A verbatim copy of every entry is required.

************

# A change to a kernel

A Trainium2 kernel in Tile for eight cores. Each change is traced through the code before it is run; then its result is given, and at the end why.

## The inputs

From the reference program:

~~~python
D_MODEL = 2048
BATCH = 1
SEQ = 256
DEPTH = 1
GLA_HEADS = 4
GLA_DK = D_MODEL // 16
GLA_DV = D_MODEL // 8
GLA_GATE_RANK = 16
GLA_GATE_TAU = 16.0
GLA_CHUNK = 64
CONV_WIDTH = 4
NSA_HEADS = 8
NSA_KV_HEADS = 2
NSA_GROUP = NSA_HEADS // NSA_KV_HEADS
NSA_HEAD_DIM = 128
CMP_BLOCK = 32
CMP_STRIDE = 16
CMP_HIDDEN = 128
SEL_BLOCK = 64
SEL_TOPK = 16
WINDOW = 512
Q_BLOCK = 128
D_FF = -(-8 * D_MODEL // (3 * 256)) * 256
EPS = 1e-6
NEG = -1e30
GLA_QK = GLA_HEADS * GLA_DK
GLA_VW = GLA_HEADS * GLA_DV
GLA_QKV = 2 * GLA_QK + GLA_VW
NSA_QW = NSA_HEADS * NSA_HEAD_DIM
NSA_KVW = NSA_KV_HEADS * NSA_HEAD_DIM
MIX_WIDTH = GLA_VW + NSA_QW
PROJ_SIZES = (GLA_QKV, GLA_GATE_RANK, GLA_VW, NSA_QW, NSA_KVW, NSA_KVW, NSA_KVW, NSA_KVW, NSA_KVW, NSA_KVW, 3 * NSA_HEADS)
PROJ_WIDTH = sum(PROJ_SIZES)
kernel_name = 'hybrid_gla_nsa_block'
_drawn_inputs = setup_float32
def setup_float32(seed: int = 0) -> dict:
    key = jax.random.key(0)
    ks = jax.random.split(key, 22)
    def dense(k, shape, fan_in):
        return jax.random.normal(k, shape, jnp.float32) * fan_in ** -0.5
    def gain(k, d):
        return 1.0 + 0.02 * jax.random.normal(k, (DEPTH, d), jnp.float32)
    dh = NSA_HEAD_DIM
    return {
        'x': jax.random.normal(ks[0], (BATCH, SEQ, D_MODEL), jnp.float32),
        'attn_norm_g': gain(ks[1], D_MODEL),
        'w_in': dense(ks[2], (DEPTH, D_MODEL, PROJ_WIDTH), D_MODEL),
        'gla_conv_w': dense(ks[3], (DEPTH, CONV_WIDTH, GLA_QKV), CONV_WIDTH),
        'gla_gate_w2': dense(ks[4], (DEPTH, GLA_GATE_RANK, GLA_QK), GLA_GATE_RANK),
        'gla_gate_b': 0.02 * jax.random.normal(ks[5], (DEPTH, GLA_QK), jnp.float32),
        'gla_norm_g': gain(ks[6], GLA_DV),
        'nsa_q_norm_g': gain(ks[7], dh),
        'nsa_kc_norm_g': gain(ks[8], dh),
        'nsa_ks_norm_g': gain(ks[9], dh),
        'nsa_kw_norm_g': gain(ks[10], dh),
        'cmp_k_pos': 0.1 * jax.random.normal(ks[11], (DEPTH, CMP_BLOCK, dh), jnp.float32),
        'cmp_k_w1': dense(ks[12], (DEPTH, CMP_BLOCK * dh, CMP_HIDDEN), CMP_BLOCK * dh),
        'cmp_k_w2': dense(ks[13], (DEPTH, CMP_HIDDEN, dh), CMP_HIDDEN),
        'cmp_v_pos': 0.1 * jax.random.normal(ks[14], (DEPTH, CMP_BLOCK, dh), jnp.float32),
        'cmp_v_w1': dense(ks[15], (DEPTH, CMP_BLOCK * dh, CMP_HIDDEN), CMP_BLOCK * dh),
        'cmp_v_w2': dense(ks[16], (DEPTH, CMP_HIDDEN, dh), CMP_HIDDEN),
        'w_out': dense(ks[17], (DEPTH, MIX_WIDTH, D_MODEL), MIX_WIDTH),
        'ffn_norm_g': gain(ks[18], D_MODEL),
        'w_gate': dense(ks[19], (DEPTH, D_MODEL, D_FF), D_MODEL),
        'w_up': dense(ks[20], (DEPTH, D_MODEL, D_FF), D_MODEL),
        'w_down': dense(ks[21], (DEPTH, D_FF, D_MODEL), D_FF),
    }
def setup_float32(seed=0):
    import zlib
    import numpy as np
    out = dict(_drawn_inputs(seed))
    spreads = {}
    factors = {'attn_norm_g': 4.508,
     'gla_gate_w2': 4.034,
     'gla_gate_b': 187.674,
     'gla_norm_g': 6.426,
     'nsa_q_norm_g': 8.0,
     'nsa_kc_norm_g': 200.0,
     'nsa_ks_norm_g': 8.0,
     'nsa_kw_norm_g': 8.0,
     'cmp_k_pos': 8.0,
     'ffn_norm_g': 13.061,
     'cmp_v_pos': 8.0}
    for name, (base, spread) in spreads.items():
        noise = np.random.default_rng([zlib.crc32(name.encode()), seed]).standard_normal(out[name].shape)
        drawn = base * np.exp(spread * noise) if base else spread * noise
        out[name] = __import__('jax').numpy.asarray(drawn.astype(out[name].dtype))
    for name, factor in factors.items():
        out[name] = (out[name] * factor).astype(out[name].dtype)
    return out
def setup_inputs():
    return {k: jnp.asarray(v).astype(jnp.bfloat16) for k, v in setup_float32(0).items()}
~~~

************

» **WRITTEN RESPONSE**:
# A change to a kernel

A Trainium2 kernel in Tile for eight cores. Each change is traced through the code before it is run; then its result is given, and at the end why.

## The inputs

From the reference program:

~~~python
D_MODEL = 2048
BATCH = 1
SEQ = 256
DEPTH = 1
GLA_HEADS = 4
GLA_DK = D_MODEL // 16
GLA_DV = D_MODEL // 8
GLA_GATE_RANK = 16
GLA_GATE_TAU = 16.0
GLA_CHUNK = 64
CONV_WIDTH = 4
NSA_HEADS = 8
NSA_KV_HEADS = 2
NSA_GROUP = NSA_HEADS // NSA_KV_HEADS
NSA_HEAD_DIM = 128
CMP_BLOCK = 32
CMP_STRIDE = 16
CMP_HIDDEN = 128
SEL_BLOCK = 64
SEL_TOPK = 16
WINDOW = 512
Q_BLOCK = 128
D_FF = -(-8 * D_MODEL // (3 * 256)) * 256
EPS = 1e-6
NEG = -1e30
GLA_QK = GLA_HEADS * GLA_DK
GLA_VW = GLA_HEADS * GLA_DV
GLA_QKV = 2 * GLA_QK + GLA_VW
NSA_QW = NSA_HEADS * NSA_HEAD_DIM
NSA_KVW = NSA_KV_HEADS * NSA_HEAD_DIM
MIX_WIDTH = GLA_VW + NSA_QW
PROJ_SIZES = (GLA_QKV, GLA_GATE_RANK, GLA_VW, NSA_QW, NSA_KVW, NSA_KVW, NSA_KVW, NSA_KVW, NSA_KVW, NSA_KVW, 3 * NSA_HEADS)
PROJ_WIDTH = sum(PROJ_SIZES)
kernel_name = 'hybrid_gla_nsa_block'
_drawn_inputs = setup_float32
def setup_float32(seed: int = 0) -> dict:
    key = jax.random.key(0)
    ks = jax.random.split(key, 22)
    def dense(k, shape, fan_in):
        return jax.random.normal(k, shape, jnp.float32) * fan_in ** -0.5
    def gain(k, d):
        return 1.0 + 0.02 * jax.random.normal(k, (DEPTH, d), jnp.float32)
    dh = NSA_HEAD_DIM
    return {
        'x': jax.random.normal(ks[0], (BATCH, SEQ, D_MODEL), jnp.float32),
        'attn_norm_g': gain(ks[1], D_MODEL),
        'w_in': dense(ks[2], (DEPTH, D_MODEL, PROJ_WIDTH), D_MODEL),
        'gla_conv_w': dense(ks[3], (DEPTH, CONV_WIDTH, GLA_QKV), CONV_WIDTH),
        'gla_gate_w2': dense(ks[4], (DEPTH, GLA_GATE_RANK, GLA_QK), GLA_GATE_RANK),
        'gla_gate_b': 0.02 * jax.random.normal(ks[5], (DEPTH, GLA_QK), jnp.float32),
        'gla_norm_g': gain(ks[6], GLA_DV),
        'nsa_q_norm_g': gain(ks[7], dh),
        'nsa_kc_norm_g': gain(ks[8], dh),
        'nsa_ks_norm_g': gain(ks[9], dh),
        'nsa_kw_norm_g': gain(ks[10], dh),
        'cmp_k_pos': 0.1 * jax.random.normal(ks[11], (DEPTH, CMP_BLOCK, dh), jnp.float32),
        'cmp_k_w1': dense(ks[12], (DEPTH, CMP_BLOCK * dh, CMP_HIDDEN), CMP_BLOCK * dh),
        'cmp_k_w2': dense(ks[13], (DEPTH, CMP_HIDDEN, dh), CMP_HIDDEN),
        'cmp_v_pos': 0.1 * jax.random.normal(ks[14], (DEPTH, CMP_BLOCK, dh), jnp.float32),
        'cmp_v_w1': dense(ks[15], (DEPTH, CMP_BLOCK * dh, CMP_HIDDEN), CMP_BLOCK * dh),
        'cmp_v_w2': dense(ks[16], (DEPTH, CMP_HIDDEN, dh), CMP_HIDDEN),
        'w_out': dense(ks[17], (DEPTH, MIX_WIDTH, D_MODEL), MIX_WIDTH),
        'ffn_norm_g': gain(ks[18], D_MODEL),
        'w_gate': dense(ks[19], (DEPTH, D_MODEL, D_FF), D_MODEL),
        'w_up': dense(ks[20], (DEPTH, D_MODEL, D_FF), D_MODEL),
        'w_down': dense(ks[21], (DEPTH, D_FF, D_MODEL), D_FF),
    }
def setup_float32(seed=0):
    import zlib
    import numpy as np
    out = dict(_drawn_inputs(seed))
    spreads = {}
    factors = {'attn_norm_g': 4.508,
     'gla_gate_w2': 4.034,
     'gla_gate_b': 187.674,
     'gla_norm_g': 6.426,
     'nsa_q_norm_g': 8.0,
     'nsa_kc_norm_g': 200.0,
     'nsa_ks_norm_g': 8.0,
     'nsa_kw_norm_g': 8.0,
     'cmp_k_pos': 8.0,
     'ffn_norm_g': 13.061,
     'cmp_v_pos': 8.0}
    for name, (base, spread) in spreads.items():
        noise = np.random.default_rng([zlib.crc32(name.encode()), seed]).standard_normal(out[name].shape)
        drawn = base * np.exp(spread * noise) if base else spread * noise
        out[name] = __import__('jax').numpy.asarray(drawn.astype(out[name].dtype))
    for name, factor in factors.items():
        out[name] = (out[name] * factor).astype(out[name].dtype)
    return out
def setup_inputs():
    return {k: jnp.asarray(v).astype(jnp.bfloat16) for k, v in setup_float32(0).items()}
~~~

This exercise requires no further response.